** Try it **
Some entries follow. Reproduce exactly the lines starting at the one with "- PE: setup" and stopping after the one with "2. Units. Head".

---------------

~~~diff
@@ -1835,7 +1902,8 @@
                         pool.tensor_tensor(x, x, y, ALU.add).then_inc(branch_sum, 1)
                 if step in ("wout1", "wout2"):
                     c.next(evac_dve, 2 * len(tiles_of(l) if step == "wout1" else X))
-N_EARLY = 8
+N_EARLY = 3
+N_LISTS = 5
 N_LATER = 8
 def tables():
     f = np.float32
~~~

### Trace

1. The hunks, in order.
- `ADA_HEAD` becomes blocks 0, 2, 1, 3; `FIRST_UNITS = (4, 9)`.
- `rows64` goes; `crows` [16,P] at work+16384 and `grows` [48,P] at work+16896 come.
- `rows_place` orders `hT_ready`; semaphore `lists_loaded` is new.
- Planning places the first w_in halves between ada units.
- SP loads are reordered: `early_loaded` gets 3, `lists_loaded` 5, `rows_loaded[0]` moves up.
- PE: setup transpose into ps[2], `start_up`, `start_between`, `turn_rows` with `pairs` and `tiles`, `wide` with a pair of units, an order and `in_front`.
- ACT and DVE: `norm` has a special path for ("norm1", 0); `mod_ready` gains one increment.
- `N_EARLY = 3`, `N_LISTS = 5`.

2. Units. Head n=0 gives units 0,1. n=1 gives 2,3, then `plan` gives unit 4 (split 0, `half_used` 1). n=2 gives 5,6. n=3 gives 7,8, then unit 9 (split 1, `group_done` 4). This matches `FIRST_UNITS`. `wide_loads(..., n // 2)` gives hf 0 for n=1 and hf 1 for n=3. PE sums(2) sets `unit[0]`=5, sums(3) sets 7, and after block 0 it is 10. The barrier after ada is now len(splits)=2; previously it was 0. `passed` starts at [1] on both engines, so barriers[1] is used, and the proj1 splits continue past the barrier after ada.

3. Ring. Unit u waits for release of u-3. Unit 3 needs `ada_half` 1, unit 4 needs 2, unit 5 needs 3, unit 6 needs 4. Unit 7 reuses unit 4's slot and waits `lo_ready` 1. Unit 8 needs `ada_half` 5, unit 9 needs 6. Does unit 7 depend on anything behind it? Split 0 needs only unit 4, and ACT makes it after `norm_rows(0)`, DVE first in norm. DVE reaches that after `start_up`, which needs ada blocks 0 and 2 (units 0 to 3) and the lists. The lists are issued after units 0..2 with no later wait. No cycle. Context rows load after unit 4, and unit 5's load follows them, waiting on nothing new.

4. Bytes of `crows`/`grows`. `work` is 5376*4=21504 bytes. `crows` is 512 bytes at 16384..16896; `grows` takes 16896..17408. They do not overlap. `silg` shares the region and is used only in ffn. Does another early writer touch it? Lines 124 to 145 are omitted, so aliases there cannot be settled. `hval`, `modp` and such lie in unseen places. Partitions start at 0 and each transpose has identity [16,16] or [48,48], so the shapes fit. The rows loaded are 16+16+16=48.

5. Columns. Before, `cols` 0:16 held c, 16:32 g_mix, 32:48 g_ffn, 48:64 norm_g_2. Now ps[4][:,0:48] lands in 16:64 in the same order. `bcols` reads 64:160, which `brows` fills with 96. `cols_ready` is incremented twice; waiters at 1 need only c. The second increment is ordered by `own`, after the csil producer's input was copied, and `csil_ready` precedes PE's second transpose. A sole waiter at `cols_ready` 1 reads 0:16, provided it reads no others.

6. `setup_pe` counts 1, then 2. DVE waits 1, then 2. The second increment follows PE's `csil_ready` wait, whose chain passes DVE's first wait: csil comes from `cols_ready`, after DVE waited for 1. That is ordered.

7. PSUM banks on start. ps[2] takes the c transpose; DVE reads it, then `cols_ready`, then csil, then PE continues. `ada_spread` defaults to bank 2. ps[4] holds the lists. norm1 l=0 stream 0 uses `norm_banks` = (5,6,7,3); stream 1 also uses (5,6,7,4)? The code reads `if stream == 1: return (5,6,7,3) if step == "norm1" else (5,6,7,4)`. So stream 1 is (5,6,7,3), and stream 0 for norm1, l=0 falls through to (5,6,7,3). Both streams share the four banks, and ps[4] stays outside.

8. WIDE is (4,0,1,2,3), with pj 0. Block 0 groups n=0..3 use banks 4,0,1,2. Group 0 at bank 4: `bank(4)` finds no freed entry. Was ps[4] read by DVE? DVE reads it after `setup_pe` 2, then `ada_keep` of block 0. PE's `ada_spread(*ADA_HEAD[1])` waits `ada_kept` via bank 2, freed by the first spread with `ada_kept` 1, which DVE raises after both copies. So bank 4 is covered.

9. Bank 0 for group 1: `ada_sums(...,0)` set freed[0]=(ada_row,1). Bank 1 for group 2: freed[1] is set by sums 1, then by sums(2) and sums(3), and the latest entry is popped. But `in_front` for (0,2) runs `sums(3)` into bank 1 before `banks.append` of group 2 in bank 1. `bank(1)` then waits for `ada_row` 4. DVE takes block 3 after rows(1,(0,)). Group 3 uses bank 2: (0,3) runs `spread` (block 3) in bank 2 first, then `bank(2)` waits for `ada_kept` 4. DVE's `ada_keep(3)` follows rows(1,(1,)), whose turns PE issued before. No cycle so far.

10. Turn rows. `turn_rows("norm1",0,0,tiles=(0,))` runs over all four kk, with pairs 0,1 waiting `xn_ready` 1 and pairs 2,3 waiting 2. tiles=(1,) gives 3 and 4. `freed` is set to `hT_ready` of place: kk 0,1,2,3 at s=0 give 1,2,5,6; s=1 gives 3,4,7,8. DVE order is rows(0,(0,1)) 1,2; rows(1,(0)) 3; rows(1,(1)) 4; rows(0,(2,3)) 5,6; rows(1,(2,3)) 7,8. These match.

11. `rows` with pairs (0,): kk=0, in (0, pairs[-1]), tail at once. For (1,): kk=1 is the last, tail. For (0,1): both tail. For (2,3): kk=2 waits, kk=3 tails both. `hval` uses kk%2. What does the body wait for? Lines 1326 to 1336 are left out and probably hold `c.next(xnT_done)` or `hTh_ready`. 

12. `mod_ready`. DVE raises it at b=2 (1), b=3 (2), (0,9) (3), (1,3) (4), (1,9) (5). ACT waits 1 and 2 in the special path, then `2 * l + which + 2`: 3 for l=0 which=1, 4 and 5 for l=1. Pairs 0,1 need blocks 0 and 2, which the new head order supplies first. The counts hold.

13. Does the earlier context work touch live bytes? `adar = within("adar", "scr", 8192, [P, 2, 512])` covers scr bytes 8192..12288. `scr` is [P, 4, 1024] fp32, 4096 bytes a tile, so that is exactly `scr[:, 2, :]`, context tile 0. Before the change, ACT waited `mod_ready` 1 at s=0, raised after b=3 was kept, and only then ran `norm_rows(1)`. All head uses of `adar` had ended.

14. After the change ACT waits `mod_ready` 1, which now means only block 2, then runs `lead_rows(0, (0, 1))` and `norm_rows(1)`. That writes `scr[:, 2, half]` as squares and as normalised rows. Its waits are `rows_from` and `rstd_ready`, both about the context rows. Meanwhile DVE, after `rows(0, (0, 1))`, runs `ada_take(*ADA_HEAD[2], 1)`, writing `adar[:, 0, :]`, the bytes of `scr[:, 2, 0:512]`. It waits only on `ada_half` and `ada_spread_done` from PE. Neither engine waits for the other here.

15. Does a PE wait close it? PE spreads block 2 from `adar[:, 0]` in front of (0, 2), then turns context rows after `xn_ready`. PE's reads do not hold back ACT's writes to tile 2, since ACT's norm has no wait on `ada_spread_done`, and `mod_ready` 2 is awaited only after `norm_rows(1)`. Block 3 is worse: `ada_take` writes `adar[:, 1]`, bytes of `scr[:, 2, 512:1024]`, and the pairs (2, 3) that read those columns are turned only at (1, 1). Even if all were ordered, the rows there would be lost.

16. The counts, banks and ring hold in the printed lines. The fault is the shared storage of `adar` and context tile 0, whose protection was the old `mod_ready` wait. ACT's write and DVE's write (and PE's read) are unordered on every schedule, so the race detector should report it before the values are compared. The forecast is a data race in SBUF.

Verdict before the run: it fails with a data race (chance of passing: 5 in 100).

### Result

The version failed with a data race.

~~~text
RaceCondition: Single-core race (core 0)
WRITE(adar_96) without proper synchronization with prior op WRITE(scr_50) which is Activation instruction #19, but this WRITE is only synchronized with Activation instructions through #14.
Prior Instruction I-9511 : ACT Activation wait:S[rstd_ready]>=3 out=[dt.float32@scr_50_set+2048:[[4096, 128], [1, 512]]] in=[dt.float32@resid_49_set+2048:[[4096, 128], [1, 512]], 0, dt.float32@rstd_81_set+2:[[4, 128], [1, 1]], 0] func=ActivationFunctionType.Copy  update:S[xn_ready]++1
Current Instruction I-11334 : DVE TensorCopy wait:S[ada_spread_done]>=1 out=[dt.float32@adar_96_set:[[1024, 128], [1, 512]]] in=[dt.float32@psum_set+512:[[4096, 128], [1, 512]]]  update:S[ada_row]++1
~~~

---------------

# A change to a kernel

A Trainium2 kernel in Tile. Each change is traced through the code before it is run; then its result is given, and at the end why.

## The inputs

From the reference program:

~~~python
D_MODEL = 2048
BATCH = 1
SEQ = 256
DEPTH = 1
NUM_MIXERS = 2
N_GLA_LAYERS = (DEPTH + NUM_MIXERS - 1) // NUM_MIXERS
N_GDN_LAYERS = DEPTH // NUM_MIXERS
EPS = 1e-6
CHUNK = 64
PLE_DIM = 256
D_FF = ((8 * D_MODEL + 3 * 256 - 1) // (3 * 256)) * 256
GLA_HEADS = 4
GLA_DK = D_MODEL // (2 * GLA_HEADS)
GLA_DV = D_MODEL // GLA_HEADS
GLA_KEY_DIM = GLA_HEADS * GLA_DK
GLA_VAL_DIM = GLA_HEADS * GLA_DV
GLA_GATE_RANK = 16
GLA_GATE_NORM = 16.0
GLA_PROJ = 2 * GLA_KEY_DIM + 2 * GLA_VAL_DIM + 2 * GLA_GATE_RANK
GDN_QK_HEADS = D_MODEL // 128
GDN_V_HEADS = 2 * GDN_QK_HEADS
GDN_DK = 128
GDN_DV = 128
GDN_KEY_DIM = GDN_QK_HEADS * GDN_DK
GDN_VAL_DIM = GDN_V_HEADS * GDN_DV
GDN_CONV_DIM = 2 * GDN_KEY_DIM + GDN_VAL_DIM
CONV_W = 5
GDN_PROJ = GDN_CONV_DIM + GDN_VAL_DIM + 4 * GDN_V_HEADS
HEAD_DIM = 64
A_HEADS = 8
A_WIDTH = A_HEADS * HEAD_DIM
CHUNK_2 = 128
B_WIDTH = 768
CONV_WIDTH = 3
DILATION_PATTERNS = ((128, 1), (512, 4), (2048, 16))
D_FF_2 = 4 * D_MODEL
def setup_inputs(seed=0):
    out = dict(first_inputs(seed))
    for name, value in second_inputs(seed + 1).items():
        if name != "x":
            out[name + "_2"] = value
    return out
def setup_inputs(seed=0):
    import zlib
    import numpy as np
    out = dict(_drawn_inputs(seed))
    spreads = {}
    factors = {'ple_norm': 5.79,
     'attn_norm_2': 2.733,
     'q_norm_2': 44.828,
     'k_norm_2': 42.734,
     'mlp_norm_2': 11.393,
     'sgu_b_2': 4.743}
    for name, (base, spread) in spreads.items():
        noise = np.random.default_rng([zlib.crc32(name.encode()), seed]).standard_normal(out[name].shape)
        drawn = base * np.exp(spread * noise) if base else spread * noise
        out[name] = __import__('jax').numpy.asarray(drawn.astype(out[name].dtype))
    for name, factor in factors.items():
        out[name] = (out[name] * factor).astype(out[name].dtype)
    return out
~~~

---------------

** Solution to the problem **
- PE: setup transpose into ps[2], `start_up`, `start_between`, `turn_rows` with `pairs` and `tiles`, `wide` with a pair of units, an order and `in_front`.
- ACT and DVE: `norm` has a special path for ("norm1", 0); `mod_ready` gains one increment.
- `N_EARLY = 3`, `N_LISTS = 5`.

2. Units. Head n=0 gives units 0,1. n=1 gives 2,3, then `plan` gives unit 4 (split 0, `half_used` 1). n=2 gives 5,6. n=3 gives 7,8, then unit 9 (split 1, `group_done` 4). This matches `FIRST_UNITS`. `wide_loads(..., n // 2)` gives hf 0 for n=1 and hf 1 for n=3. PE sums(2) sets `unit[0]`=5, sums(3) sets 7, and after block 0 it is 10. The barrier after ada is now len(splits)=2; previously it was 0. `passed` starts at [1] on both engines, so barriers[1] is used, and the proj1 splits continue past the barrier after ada.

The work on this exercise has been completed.